* **What needs to be done**
Each line with the word "copies" must appear in the answer, copied from the records.

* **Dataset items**
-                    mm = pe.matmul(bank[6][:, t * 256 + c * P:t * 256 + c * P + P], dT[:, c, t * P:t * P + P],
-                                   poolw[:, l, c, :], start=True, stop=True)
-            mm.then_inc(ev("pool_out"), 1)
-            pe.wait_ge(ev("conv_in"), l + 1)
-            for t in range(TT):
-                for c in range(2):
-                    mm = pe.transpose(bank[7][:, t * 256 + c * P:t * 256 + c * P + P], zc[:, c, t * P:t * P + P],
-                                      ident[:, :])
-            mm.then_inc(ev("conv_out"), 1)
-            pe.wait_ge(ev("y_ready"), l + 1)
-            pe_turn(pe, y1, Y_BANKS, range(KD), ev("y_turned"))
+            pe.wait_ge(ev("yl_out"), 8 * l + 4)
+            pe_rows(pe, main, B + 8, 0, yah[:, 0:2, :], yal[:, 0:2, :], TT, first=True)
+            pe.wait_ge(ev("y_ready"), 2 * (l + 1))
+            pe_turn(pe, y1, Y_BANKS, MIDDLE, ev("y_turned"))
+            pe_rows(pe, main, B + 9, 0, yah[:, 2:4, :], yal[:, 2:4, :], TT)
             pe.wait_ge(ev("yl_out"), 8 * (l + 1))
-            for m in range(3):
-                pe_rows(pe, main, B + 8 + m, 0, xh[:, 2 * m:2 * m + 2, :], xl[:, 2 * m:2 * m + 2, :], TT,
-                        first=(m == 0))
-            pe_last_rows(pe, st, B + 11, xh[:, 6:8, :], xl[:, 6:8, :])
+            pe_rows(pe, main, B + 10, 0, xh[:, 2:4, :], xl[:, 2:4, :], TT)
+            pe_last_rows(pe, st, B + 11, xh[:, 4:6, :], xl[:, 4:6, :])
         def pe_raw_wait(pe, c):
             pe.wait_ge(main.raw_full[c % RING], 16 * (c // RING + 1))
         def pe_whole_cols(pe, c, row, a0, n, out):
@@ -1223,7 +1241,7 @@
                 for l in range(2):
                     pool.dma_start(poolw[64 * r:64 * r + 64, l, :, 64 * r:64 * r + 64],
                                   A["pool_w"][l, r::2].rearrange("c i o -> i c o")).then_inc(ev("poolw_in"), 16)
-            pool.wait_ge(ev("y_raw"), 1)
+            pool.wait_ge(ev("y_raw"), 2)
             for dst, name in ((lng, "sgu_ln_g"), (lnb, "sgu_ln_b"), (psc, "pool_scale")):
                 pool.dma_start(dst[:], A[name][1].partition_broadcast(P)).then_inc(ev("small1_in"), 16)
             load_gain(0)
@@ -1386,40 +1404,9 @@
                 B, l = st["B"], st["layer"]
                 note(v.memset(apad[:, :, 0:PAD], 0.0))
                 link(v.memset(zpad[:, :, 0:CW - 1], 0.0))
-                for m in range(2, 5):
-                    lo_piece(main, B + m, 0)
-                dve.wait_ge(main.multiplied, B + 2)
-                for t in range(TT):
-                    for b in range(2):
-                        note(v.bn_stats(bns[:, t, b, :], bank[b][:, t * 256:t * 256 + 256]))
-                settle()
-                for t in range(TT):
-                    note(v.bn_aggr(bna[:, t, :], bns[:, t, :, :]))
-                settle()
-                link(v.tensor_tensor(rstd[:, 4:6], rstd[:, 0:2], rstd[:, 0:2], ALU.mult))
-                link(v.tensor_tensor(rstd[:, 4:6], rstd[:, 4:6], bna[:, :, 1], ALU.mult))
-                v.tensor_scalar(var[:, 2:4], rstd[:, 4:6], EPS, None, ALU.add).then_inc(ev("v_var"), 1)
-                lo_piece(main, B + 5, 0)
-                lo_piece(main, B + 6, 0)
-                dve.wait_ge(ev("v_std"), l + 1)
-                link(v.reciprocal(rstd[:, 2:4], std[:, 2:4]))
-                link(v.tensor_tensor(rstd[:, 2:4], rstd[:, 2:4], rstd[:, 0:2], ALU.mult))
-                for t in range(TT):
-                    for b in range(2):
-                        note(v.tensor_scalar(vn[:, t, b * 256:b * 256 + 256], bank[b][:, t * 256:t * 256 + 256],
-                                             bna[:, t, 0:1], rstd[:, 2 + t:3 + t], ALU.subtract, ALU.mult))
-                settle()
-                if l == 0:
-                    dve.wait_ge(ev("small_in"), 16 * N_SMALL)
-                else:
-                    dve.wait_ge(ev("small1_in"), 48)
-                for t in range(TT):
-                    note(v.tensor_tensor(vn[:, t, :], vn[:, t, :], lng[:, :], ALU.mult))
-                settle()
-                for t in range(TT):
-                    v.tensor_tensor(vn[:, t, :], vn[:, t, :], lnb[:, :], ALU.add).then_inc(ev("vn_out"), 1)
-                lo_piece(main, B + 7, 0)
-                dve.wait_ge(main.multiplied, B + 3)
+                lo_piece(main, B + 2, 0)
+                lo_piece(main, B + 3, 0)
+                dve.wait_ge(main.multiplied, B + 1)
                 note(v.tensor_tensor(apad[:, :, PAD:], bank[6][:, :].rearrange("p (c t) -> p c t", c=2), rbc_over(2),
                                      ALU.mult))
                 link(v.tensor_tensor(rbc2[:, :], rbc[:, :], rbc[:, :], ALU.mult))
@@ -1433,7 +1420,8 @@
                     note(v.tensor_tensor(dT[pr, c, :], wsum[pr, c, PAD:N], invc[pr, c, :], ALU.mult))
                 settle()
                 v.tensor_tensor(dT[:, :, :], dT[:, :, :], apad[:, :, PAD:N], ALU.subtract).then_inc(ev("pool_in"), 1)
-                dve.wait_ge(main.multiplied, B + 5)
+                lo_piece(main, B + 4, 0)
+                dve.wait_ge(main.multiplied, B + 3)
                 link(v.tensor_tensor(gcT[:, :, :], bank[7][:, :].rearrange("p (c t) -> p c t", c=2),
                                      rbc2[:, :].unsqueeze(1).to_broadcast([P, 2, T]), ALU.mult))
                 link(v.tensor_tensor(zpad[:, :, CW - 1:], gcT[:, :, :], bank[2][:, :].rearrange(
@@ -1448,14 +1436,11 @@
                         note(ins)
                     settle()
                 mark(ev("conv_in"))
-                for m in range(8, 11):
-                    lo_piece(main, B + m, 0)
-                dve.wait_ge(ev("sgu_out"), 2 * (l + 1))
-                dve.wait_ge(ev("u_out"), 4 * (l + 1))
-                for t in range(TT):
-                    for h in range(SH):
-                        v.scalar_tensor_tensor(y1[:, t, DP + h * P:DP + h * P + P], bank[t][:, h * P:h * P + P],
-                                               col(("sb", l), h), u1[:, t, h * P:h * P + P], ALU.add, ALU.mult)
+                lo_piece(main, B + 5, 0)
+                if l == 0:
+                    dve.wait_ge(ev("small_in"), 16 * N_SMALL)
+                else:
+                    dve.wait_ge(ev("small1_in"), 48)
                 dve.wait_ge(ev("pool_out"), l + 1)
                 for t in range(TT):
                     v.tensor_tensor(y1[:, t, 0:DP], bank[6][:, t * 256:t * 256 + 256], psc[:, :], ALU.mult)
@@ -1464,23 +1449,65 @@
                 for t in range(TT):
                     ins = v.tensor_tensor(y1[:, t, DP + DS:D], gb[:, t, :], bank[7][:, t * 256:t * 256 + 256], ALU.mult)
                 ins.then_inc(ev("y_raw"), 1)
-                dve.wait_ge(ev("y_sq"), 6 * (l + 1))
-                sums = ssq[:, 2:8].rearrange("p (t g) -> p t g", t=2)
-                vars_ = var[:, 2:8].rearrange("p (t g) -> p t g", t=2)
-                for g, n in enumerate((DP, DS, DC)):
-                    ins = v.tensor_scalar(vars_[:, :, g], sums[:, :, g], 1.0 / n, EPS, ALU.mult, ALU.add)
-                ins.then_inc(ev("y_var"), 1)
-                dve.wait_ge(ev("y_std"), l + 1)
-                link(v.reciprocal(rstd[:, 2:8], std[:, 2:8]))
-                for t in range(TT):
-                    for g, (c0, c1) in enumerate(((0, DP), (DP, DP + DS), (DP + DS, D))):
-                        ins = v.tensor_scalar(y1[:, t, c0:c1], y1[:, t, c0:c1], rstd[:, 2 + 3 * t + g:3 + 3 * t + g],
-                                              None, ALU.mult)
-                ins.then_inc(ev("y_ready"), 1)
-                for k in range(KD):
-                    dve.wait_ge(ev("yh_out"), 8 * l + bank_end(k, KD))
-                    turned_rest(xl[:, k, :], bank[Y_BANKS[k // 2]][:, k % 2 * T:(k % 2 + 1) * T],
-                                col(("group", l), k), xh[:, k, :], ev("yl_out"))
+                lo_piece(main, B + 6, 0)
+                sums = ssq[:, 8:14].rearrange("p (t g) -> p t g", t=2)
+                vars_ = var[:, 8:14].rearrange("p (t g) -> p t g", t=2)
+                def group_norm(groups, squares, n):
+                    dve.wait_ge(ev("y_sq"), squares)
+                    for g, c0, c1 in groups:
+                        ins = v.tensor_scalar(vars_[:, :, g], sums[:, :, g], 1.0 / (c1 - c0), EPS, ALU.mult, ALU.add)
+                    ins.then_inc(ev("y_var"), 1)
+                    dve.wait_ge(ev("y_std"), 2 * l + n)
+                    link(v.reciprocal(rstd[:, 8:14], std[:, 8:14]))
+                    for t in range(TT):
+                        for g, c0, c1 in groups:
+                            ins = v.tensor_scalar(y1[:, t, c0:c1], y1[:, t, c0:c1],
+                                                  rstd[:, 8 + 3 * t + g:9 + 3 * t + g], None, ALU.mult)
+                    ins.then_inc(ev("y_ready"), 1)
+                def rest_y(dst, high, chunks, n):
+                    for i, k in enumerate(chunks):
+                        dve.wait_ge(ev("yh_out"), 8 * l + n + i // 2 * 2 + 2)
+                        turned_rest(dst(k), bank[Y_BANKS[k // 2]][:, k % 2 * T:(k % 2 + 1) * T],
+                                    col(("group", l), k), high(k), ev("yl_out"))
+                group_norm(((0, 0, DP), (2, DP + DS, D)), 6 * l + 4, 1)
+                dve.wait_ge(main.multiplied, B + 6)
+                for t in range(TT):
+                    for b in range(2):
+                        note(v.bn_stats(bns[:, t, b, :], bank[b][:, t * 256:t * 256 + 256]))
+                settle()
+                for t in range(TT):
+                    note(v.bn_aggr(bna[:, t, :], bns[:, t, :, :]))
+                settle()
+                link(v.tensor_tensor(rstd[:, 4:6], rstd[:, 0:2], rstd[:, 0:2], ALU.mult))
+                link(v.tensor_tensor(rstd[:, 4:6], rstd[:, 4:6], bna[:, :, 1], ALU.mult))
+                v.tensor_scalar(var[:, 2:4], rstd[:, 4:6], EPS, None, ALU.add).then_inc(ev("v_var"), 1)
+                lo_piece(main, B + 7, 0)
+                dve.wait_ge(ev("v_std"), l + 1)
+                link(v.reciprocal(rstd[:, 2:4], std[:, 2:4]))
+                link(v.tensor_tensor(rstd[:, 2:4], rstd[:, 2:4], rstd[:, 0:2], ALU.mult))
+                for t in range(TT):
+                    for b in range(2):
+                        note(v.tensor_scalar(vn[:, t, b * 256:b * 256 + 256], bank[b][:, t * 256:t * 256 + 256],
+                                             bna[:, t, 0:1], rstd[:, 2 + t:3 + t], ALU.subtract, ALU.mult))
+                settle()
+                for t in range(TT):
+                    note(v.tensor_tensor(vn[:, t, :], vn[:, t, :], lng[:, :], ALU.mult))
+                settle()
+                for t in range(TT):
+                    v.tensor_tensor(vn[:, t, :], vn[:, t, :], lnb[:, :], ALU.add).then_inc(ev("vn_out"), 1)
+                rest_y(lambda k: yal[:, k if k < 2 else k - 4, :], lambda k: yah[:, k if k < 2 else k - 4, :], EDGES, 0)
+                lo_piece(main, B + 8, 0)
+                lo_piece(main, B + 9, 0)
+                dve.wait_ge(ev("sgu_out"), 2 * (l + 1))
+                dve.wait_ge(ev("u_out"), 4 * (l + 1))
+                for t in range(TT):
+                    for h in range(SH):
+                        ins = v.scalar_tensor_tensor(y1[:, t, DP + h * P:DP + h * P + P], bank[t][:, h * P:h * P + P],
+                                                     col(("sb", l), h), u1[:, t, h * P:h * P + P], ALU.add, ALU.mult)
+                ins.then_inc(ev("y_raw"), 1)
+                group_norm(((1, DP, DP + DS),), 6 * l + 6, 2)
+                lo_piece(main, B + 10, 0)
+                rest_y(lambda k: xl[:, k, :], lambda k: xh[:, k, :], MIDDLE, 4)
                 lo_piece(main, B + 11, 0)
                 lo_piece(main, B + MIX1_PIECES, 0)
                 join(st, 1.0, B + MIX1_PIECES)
--
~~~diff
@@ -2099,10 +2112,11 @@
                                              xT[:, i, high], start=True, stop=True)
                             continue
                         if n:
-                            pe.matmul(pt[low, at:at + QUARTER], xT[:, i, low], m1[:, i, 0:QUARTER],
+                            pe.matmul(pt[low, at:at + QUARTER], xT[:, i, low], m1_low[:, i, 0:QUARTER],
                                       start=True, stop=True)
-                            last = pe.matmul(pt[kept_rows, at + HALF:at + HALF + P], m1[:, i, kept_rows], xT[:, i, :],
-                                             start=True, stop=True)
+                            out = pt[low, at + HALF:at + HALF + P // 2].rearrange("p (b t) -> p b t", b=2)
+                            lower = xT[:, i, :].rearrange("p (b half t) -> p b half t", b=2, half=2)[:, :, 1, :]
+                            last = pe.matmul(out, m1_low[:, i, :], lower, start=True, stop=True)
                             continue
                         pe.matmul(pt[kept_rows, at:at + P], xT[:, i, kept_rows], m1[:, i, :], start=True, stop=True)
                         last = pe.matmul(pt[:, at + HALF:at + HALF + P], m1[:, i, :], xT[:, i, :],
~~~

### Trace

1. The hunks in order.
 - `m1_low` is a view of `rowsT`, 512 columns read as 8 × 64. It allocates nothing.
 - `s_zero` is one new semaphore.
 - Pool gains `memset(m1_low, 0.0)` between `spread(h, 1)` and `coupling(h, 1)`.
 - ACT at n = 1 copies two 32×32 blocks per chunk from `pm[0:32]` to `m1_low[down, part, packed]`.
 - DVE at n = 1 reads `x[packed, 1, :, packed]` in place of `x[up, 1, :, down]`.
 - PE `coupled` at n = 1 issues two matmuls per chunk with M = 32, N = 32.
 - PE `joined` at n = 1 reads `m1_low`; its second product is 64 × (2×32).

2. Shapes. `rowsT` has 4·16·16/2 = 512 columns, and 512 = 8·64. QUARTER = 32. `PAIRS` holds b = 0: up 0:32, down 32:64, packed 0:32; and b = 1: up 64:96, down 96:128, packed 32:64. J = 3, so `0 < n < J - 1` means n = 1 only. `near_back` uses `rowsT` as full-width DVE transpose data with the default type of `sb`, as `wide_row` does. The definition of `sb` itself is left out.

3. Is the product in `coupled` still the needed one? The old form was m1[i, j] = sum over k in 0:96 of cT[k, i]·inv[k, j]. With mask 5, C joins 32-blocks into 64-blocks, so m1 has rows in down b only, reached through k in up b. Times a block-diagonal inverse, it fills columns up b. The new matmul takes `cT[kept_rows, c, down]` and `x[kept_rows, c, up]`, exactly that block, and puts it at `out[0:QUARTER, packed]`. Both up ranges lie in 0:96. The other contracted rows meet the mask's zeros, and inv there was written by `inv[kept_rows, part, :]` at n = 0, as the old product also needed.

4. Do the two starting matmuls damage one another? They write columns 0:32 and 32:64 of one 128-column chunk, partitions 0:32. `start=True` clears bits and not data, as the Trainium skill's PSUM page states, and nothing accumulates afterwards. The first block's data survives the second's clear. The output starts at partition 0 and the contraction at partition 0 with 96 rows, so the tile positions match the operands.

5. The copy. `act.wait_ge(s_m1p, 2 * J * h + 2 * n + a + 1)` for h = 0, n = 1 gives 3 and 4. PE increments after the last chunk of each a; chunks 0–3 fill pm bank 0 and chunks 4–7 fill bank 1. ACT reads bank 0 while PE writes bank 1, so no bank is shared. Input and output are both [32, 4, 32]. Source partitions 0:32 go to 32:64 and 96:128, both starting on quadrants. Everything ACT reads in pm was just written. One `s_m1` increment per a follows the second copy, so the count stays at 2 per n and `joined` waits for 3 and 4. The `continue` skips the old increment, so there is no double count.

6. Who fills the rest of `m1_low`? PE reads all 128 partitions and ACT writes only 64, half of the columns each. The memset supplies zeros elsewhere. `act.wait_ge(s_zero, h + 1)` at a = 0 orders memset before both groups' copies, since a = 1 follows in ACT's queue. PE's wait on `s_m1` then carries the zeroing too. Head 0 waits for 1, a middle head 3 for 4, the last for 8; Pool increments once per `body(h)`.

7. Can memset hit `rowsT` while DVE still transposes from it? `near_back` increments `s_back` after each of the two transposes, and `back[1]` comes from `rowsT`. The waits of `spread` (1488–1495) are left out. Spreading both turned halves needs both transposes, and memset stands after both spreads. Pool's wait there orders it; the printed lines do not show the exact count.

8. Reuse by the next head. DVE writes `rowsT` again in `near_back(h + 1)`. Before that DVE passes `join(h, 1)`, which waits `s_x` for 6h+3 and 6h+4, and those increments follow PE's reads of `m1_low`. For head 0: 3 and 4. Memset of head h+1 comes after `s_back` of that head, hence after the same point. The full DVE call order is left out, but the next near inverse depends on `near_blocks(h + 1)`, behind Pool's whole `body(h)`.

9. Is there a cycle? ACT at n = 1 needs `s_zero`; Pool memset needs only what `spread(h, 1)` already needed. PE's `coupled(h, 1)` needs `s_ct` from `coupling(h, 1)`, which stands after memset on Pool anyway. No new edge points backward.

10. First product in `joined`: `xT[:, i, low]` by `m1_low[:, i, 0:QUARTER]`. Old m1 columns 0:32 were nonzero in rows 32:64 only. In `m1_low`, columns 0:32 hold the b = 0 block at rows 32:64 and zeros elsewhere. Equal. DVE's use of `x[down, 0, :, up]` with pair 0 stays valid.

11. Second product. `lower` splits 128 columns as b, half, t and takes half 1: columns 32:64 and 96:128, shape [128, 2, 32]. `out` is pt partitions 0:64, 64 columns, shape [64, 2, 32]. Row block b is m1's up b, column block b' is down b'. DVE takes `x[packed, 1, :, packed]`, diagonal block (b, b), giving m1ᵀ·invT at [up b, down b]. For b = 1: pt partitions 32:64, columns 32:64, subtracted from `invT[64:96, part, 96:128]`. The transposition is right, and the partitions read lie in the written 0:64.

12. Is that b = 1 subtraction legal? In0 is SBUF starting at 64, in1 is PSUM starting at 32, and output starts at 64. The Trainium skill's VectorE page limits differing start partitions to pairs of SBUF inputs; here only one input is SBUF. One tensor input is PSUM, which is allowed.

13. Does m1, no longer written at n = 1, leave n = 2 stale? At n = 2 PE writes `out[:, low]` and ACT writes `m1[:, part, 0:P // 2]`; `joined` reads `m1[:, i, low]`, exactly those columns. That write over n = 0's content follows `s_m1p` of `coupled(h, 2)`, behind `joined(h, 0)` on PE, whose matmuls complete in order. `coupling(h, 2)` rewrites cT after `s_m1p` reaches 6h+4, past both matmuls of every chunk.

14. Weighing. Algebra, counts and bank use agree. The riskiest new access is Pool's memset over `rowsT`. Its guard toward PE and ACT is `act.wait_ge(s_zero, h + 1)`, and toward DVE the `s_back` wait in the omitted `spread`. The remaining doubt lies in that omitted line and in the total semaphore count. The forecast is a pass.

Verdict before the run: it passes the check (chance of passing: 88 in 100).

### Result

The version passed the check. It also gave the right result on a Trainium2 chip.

* **Answer box**
 - ACT at n = 1 copies two 32×32 blocks per chunk from `pm[0:32]` to `m1_low[down, part, packed]`.
6. Who fills the rest of `m1_low`? PE reads all 128 partitions and ACT writes only 64, half of the columns each. The memset supplies zeros elsewhere. `act.wait_ge(s_zero, h + 1)` at a = 0 orders memset before both groups' copies, since a = 1 follows in ACT's queue. PE's wait on `s_m1` then carries the zeroing too. Head 0 waits for 1, a middle head 3 for 4, the last for 8; Pool increments once per `body(h)`.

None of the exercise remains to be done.